» **TASK PROMPT**: Please state how many lines in the records that follow include "trip", with no other output.

» **TASK DATA**:

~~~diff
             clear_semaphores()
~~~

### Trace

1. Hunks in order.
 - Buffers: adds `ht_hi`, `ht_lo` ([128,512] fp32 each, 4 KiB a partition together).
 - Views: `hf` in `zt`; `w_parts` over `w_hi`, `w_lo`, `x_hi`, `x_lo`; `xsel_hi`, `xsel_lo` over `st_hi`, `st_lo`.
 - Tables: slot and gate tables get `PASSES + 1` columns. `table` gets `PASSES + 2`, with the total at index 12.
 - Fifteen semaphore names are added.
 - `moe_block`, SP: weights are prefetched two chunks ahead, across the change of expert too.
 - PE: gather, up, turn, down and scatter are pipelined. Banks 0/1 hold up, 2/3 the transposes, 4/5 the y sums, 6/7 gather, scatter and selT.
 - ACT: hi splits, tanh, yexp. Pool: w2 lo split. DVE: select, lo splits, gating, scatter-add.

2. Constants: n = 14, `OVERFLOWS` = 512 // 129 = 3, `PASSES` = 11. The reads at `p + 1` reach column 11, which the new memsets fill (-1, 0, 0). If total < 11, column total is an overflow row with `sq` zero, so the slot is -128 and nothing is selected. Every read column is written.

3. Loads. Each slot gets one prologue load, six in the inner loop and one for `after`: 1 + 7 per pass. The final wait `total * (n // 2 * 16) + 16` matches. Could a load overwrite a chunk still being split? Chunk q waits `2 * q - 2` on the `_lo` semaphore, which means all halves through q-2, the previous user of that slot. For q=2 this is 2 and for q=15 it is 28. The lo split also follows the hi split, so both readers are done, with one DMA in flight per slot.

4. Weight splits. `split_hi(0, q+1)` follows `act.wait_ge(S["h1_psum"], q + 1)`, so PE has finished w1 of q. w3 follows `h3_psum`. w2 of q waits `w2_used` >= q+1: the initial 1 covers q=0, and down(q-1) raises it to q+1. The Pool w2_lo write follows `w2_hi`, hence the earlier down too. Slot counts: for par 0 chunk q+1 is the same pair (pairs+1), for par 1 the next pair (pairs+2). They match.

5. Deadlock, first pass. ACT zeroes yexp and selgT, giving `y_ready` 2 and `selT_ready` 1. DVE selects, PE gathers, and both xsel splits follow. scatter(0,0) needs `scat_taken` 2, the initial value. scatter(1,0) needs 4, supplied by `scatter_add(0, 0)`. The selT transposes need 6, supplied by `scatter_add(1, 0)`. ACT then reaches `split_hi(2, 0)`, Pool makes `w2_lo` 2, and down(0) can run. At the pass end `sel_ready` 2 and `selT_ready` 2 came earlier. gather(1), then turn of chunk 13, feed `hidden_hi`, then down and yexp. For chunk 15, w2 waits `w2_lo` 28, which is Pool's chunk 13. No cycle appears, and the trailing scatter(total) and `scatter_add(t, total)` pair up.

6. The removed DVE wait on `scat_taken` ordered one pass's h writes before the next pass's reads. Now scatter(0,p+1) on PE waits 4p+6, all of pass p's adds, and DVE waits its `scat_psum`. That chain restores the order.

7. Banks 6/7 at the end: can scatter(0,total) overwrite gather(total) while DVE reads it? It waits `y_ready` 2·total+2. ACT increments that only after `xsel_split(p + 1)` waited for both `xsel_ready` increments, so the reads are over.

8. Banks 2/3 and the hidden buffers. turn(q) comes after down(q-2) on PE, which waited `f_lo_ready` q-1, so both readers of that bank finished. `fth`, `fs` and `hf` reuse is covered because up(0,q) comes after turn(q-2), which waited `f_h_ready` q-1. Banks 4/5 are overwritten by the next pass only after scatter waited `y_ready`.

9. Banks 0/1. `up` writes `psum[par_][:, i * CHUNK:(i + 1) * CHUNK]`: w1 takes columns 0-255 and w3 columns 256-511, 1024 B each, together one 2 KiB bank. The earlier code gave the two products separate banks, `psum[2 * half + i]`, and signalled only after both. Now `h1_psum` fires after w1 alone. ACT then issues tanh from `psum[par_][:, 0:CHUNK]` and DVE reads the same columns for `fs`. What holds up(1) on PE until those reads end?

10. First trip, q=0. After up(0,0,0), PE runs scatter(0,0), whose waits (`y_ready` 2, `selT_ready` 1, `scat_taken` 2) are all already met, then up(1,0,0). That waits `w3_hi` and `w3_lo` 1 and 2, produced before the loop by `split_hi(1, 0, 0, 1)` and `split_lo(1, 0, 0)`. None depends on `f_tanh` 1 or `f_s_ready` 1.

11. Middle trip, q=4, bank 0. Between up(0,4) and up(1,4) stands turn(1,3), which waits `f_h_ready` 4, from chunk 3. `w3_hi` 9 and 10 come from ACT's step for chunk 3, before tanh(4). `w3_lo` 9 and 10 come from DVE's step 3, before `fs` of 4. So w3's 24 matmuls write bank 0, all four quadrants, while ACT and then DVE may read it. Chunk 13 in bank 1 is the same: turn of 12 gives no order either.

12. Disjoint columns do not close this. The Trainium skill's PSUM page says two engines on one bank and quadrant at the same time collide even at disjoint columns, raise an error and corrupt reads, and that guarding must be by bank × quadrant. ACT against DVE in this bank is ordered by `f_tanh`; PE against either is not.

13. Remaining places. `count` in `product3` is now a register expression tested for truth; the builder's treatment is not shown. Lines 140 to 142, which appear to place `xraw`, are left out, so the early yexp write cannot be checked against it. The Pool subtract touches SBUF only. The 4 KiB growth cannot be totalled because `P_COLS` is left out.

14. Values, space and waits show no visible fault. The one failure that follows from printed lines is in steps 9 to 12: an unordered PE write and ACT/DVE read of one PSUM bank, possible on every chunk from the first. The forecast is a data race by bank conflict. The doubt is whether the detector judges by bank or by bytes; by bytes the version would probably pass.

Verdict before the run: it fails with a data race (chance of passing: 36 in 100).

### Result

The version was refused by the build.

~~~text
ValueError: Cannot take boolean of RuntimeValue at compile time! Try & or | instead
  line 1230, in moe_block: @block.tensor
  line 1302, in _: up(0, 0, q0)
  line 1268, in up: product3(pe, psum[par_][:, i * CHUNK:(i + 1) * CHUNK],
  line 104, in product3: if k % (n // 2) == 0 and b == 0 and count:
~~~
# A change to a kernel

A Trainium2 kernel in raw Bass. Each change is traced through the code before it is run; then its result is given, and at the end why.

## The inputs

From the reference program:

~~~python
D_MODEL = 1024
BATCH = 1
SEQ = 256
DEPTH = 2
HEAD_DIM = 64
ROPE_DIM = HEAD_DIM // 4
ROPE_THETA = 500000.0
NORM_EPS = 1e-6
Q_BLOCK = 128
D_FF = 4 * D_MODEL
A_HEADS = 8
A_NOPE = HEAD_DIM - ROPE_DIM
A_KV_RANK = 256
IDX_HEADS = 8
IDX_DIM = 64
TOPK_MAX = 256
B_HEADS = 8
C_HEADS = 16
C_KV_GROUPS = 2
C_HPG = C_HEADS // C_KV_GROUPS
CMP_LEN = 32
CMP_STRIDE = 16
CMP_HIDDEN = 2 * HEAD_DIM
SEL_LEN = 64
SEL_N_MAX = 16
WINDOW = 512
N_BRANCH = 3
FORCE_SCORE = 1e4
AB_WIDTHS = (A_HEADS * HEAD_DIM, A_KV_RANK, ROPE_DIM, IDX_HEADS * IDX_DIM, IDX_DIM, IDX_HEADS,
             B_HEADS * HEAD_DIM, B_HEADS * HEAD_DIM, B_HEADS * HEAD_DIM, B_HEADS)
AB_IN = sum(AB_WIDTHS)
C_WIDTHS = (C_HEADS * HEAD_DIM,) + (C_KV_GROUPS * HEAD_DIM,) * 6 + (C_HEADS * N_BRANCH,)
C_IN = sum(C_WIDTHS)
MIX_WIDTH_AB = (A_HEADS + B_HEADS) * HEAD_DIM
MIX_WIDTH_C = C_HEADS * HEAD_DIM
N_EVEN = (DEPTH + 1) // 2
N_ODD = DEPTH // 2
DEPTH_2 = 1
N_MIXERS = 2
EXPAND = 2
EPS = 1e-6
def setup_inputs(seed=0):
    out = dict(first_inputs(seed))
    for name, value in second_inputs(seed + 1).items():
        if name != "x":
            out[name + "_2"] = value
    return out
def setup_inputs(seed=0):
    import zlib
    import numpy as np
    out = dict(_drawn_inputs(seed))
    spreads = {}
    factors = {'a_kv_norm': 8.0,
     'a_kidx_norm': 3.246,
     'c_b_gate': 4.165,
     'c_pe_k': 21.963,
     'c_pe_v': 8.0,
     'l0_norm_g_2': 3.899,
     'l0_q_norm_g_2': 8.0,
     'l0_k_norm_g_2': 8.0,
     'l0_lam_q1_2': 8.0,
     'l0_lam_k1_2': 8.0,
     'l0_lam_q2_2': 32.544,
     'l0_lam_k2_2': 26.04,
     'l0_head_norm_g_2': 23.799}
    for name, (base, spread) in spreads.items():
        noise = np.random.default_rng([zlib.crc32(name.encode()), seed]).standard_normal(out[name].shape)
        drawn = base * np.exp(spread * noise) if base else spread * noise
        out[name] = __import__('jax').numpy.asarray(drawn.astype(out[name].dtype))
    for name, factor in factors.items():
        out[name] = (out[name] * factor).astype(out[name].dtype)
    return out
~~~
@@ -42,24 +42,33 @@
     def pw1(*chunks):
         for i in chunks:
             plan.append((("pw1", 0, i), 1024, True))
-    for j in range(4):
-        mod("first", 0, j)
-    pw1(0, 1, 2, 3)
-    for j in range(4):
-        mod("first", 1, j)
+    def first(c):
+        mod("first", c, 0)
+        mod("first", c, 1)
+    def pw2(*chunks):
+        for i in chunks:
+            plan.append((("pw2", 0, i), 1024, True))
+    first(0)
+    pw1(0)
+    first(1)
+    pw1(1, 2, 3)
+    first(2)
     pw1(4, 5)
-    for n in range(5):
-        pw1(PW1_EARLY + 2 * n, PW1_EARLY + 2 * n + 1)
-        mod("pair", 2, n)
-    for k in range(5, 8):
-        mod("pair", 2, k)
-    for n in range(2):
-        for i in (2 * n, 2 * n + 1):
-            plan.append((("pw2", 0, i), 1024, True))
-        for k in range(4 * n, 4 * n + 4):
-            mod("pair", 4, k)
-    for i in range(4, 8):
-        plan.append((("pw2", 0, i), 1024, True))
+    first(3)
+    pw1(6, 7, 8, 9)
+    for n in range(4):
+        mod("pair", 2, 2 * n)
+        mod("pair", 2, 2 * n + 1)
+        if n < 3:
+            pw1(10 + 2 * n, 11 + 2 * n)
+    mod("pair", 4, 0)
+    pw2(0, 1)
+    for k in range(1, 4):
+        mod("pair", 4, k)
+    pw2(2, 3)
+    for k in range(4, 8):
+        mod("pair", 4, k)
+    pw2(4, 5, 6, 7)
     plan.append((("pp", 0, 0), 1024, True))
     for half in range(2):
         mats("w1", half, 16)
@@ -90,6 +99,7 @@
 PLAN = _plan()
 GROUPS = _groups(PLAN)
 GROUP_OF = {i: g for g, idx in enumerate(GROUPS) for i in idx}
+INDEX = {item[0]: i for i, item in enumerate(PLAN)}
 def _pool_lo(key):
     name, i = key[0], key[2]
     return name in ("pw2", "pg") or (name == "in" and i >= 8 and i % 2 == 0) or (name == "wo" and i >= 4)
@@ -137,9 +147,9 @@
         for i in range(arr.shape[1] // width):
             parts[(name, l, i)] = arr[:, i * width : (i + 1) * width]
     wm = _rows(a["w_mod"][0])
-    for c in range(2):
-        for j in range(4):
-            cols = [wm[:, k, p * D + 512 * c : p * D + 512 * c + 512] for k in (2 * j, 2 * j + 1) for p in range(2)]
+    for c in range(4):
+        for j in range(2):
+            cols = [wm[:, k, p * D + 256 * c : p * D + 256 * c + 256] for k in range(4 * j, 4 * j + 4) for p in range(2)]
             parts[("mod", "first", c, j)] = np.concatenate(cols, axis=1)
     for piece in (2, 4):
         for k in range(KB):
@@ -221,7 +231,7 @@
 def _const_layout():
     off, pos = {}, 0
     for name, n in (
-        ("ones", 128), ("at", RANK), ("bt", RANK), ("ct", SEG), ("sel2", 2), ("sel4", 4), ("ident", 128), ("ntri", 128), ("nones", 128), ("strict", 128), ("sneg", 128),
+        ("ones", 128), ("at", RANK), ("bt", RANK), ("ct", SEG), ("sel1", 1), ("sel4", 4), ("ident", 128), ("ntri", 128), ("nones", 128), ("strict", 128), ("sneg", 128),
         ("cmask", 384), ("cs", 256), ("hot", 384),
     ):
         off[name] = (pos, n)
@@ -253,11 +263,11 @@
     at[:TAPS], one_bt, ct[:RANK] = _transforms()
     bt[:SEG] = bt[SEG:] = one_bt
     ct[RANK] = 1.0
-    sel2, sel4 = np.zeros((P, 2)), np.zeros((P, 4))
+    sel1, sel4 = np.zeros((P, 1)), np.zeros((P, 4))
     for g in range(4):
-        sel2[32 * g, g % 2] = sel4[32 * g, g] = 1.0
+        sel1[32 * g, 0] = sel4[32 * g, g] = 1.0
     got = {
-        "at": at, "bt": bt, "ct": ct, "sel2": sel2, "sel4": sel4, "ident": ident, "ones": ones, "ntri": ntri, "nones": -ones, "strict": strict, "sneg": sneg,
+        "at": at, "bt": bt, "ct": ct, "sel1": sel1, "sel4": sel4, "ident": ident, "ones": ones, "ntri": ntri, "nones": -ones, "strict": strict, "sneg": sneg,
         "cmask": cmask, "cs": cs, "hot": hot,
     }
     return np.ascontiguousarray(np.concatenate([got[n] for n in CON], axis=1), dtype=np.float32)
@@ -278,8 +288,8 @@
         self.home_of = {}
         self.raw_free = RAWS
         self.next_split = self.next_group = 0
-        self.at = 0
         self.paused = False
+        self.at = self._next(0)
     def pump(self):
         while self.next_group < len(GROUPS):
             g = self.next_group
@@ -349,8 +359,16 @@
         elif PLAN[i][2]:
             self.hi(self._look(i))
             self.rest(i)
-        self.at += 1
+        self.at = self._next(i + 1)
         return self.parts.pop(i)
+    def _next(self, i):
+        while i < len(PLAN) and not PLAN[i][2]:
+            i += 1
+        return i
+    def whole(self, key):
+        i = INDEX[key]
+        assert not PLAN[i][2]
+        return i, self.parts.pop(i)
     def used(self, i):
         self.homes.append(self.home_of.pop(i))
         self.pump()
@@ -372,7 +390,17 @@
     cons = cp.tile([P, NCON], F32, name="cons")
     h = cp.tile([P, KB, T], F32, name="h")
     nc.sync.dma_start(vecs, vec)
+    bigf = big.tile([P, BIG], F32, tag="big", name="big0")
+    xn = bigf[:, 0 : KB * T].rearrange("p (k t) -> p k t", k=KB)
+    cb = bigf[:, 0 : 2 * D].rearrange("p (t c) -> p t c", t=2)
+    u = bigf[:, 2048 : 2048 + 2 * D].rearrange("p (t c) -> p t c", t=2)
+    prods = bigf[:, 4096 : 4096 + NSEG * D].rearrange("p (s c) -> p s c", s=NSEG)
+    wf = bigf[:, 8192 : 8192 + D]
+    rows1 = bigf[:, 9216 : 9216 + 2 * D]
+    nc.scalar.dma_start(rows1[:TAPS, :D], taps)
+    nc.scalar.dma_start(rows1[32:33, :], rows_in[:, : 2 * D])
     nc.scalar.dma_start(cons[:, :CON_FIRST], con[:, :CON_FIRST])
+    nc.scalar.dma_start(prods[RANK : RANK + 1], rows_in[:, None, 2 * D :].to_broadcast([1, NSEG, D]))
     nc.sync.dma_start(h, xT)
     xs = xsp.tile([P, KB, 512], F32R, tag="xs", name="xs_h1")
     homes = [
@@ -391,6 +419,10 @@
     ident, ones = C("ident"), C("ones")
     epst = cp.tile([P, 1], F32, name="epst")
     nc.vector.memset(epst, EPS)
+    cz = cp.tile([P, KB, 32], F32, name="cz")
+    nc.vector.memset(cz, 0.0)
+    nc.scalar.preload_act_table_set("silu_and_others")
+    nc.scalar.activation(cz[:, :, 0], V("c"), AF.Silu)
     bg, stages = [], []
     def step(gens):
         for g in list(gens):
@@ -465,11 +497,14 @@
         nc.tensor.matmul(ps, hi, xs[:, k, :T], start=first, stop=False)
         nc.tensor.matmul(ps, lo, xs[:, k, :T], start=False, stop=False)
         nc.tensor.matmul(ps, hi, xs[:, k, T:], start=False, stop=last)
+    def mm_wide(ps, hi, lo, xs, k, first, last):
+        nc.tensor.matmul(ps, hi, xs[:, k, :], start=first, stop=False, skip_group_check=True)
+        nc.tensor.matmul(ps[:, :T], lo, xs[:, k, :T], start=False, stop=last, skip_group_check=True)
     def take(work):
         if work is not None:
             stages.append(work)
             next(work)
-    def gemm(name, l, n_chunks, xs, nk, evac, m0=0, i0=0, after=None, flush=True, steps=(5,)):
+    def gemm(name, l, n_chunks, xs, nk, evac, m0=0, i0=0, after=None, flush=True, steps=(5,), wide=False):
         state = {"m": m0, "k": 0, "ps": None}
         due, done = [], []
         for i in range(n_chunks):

» **YOUR RESPONSE**: 2